Problem to work on
Could you find every line in the records below that contains the word "with" and copy it?

Records for this exercise
****
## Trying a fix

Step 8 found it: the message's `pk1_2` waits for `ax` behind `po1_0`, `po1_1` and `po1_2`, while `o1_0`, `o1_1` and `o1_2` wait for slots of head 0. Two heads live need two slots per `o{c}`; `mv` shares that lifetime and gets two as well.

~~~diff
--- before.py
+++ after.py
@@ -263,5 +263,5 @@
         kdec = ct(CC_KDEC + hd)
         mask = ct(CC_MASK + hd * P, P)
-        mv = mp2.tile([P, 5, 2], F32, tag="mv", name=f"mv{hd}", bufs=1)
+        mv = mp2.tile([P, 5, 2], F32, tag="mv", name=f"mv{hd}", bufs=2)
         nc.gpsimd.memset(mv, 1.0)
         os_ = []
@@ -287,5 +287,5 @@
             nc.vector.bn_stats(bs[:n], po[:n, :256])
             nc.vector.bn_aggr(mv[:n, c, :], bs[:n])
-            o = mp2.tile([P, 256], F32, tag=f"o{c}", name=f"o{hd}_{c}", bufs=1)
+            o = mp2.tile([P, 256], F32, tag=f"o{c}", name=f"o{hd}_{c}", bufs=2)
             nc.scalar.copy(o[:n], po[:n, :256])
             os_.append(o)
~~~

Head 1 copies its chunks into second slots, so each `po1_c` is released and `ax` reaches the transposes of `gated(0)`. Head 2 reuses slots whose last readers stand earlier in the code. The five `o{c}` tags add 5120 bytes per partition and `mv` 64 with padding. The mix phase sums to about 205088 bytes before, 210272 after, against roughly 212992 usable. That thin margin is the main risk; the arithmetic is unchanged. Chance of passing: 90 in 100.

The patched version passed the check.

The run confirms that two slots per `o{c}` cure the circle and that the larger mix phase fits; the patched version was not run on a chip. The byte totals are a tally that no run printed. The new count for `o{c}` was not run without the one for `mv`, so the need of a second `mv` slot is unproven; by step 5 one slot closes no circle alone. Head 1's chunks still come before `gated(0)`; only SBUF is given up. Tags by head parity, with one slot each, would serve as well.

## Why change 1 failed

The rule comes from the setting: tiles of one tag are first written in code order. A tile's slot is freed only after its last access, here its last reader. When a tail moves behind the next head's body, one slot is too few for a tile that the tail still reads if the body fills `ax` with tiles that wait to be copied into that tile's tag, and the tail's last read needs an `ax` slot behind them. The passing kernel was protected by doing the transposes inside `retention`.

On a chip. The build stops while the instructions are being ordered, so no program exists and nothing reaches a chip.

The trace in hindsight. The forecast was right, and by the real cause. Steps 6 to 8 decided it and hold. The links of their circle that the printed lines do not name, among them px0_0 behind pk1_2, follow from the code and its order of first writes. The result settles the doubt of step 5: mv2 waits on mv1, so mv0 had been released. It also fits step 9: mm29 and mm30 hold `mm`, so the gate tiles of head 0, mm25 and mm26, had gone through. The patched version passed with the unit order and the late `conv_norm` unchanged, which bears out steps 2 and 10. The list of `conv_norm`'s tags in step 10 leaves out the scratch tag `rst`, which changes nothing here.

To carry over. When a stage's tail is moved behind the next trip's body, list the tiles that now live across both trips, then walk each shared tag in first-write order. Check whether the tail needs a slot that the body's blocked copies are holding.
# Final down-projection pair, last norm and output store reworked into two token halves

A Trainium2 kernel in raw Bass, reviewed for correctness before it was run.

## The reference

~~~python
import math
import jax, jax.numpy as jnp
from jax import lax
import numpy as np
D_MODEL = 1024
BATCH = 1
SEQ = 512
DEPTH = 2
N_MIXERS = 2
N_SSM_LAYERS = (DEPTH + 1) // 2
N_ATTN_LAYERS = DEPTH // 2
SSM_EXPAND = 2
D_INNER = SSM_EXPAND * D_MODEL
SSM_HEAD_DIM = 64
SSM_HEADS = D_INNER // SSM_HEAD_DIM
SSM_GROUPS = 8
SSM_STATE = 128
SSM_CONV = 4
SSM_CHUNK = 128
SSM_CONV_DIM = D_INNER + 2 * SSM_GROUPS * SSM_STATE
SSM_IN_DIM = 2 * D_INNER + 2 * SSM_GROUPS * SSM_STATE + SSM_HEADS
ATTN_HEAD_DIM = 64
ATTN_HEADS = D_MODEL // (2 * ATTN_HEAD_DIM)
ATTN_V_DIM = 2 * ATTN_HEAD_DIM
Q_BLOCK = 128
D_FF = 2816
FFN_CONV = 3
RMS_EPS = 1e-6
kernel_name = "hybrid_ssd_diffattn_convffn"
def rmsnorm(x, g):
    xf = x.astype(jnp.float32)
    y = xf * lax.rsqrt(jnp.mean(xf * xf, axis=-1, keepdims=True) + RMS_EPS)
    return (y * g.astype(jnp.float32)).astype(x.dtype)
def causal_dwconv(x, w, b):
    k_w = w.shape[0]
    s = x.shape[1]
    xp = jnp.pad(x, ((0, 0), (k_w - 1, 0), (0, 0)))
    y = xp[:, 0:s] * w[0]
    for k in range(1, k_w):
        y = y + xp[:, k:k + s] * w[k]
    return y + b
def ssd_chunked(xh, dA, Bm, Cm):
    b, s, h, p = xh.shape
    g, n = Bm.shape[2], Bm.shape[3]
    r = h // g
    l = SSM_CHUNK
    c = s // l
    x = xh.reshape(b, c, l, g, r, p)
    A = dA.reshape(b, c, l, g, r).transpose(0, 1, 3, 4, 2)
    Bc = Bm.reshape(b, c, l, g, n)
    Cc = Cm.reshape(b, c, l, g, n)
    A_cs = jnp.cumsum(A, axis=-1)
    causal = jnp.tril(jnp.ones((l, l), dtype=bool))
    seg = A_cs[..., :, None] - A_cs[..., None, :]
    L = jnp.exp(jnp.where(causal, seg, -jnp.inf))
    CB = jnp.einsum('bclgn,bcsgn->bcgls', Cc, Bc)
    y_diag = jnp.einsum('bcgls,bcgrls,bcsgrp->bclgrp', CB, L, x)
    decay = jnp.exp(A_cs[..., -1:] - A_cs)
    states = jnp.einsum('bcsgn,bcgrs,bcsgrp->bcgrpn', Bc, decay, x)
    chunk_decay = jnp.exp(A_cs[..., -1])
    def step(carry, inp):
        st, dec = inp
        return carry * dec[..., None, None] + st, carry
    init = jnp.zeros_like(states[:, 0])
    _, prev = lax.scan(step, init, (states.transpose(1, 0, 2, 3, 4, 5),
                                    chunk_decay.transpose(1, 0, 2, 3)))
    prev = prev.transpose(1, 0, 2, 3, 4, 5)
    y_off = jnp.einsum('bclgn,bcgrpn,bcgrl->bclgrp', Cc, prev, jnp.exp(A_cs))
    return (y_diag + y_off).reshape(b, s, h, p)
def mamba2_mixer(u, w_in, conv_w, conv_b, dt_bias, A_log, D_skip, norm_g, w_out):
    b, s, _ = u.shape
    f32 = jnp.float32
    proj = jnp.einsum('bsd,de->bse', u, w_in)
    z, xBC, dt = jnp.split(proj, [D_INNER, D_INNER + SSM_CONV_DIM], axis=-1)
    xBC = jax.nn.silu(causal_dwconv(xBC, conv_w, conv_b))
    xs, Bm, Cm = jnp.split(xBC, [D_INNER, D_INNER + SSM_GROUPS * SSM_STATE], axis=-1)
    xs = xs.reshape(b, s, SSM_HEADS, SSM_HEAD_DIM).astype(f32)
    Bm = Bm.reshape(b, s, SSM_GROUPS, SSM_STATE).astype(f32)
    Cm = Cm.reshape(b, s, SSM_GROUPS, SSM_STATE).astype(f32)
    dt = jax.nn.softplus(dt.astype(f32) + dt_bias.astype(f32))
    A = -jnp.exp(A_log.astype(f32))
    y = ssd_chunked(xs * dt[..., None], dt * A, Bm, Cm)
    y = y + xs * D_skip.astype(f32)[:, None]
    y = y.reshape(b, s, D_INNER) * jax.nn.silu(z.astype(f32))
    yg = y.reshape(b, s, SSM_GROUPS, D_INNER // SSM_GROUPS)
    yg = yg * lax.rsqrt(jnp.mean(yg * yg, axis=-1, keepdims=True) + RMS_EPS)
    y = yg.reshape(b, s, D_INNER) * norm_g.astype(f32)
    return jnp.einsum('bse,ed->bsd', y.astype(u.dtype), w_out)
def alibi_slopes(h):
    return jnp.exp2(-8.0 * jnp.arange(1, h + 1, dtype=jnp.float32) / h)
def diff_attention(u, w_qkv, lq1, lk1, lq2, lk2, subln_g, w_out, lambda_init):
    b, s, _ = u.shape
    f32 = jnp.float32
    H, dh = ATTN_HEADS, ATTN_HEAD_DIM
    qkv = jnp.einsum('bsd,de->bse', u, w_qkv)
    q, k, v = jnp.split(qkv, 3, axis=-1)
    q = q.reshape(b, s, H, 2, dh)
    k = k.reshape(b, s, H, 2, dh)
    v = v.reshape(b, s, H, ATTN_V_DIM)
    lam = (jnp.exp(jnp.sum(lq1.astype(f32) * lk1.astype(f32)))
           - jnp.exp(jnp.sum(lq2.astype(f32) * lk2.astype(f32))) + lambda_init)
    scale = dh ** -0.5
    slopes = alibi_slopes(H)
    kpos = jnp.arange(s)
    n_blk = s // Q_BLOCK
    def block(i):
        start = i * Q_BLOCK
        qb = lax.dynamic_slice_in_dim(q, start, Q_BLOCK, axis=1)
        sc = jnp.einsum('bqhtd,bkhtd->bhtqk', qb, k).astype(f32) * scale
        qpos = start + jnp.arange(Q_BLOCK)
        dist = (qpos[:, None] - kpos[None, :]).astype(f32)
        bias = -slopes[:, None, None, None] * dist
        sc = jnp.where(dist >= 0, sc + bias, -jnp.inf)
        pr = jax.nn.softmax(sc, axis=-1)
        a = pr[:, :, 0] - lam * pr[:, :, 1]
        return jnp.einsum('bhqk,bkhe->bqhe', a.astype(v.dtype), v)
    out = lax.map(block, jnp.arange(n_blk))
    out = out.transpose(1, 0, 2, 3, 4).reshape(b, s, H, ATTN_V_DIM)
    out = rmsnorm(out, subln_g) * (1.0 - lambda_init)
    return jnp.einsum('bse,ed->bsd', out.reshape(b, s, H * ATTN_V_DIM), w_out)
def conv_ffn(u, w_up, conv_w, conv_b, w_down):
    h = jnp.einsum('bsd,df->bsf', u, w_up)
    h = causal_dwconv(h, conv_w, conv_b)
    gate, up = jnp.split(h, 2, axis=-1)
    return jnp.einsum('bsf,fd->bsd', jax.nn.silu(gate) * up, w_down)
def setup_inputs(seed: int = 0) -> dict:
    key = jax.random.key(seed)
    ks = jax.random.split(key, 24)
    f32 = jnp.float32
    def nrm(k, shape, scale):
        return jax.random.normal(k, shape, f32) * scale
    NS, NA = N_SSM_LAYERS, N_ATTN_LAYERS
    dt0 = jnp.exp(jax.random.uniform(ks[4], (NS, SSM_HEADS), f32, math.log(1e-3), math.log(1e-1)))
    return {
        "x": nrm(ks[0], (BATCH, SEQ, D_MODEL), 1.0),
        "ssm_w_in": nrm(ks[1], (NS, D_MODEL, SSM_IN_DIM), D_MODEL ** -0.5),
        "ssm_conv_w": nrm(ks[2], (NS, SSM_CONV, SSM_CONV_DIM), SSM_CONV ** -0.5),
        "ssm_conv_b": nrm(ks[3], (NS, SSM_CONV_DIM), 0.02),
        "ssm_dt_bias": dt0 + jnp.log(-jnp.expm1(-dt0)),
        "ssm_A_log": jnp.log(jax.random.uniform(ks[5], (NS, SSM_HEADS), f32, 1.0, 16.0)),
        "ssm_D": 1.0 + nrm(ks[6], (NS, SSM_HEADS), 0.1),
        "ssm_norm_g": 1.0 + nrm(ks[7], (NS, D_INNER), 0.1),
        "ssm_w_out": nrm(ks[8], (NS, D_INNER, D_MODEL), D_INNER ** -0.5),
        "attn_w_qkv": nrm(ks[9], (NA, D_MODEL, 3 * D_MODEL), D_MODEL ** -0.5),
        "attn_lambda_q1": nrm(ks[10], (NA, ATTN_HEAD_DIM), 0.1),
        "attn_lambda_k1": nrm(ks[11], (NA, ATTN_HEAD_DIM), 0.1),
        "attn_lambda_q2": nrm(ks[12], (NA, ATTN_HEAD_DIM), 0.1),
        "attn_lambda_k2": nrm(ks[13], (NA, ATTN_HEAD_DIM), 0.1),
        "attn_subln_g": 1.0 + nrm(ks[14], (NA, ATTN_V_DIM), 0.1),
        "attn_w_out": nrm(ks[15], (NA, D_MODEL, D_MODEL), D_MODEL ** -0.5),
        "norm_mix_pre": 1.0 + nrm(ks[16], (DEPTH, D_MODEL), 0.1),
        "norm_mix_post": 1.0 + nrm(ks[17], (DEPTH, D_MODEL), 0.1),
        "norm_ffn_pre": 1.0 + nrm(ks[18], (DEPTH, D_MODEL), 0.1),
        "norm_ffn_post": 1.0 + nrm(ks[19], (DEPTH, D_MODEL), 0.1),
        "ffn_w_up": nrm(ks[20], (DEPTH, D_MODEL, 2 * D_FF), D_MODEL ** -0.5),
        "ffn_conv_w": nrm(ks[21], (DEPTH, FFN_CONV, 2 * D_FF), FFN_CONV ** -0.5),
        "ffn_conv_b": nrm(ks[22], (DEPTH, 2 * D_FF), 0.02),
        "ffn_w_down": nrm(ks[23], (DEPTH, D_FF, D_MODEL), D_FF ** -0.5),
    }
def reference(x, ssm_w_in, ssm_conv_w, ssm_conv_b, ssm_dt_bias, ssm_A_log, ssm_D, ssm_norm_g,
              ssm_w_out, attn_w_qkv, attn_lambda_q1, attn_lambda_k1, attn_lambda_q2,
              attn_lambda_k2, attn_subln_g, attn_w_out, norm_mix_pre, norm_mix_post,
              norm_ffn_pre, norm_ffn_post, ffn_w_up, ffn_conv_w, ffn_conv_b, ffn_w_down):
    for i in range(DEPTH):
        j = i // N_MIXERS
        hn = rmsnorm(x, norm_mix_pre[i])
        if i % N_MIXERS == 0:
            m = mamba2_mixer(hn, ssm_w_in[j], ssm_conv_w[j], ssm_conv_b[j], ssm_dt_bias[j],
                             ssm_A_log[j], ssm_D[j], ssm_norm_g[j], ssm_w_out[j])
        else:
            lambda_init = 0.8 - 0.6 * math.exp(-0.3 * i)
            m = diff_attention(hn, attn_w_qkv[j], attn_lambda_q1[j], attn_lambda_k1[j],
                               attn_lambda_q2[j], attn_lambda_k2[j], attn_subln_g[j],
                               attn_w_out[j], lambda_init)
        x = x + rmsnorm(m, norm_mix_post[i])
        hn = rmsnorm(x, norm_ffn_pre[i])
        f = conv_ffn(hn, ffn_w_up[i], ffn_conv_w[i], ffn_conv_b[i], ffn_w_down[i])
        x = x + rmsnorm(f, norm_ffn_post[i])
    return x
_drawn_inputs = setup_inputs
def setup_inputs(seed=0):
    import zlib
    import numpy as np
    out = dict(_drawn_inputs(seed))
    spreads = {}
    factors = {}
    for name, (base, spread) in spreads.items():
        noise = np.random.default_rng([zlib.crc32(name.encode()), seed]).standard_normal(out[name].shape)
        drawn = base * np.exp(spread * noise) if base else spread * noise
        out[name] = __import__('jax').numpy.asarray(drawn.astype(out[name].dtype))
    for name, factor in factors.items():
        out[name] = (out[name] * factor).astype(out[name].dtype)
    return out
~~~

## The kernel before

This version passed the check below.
****
Answer below
Head 1 copies its chunks into second slots, so each `po1_c` is released and `ax` reaches the transposes of `gated(0)`. Head 2 reuses slots whose last readers stand earlier in the code. The five `o{c}` tags add 5120 bytes per partition and `mv` 64 with padding. The mix phase sums to about 205088 bytes before, 210272 after, against roughly 212992 usable. That thin margin is the main risk; the arithmetic is unchanged. Chance of passing: 90 in 100.
The run confirms that two slots per `o{c}` cure the circle and that the larger mix phase fits; the patched version was not run on a chip. The byte totals are a tally that no run printed. The new count for `o{c}` was not run without the one for `mv`, so the need of a second `mv` slot is unproven; by step 5 one slot closes no circle alone. Head 1's chunks still come before `gated(0)`; only SBUF is given up. Tags by head parity, with one slot each, would serve as well.
The rule comes from the setting: tiles of one tag are first written in code order. A tile's slot is freed only after its last access, here its last reader. When a tail moves behind the next head's body, one slot is too few for a tile that the tail still reads if the body fills `ax` with tiles that wait to be copied into that tile's tag, and the tail's last read needs an `ax` slot behind them. The passing kernel was protected by doing the transposes inside `retention`.
The trace in hindsight. The forecast was right, and by the real cause. Steps 6 to 8 decided it and hold. The links of their circle that the printed lines do not name, among them px0_0 behind pk1_2, follow from the code and its order of first writes. The result settles the doubt of step 5: mv2 waits on mv1, so mv0 had been released. It also fits step 9: mm29 and mm30 hold `mm`, so the gate tiles of head 0, mm25 and mm26, had gone through. The patched version passed with the unit order and the late `conv_norm` unchanged, which bears out steps 2 and 10. The list of `conv_norm`'s tags in step 10 leaves out the scratch tag `rst`, which changes nothing here.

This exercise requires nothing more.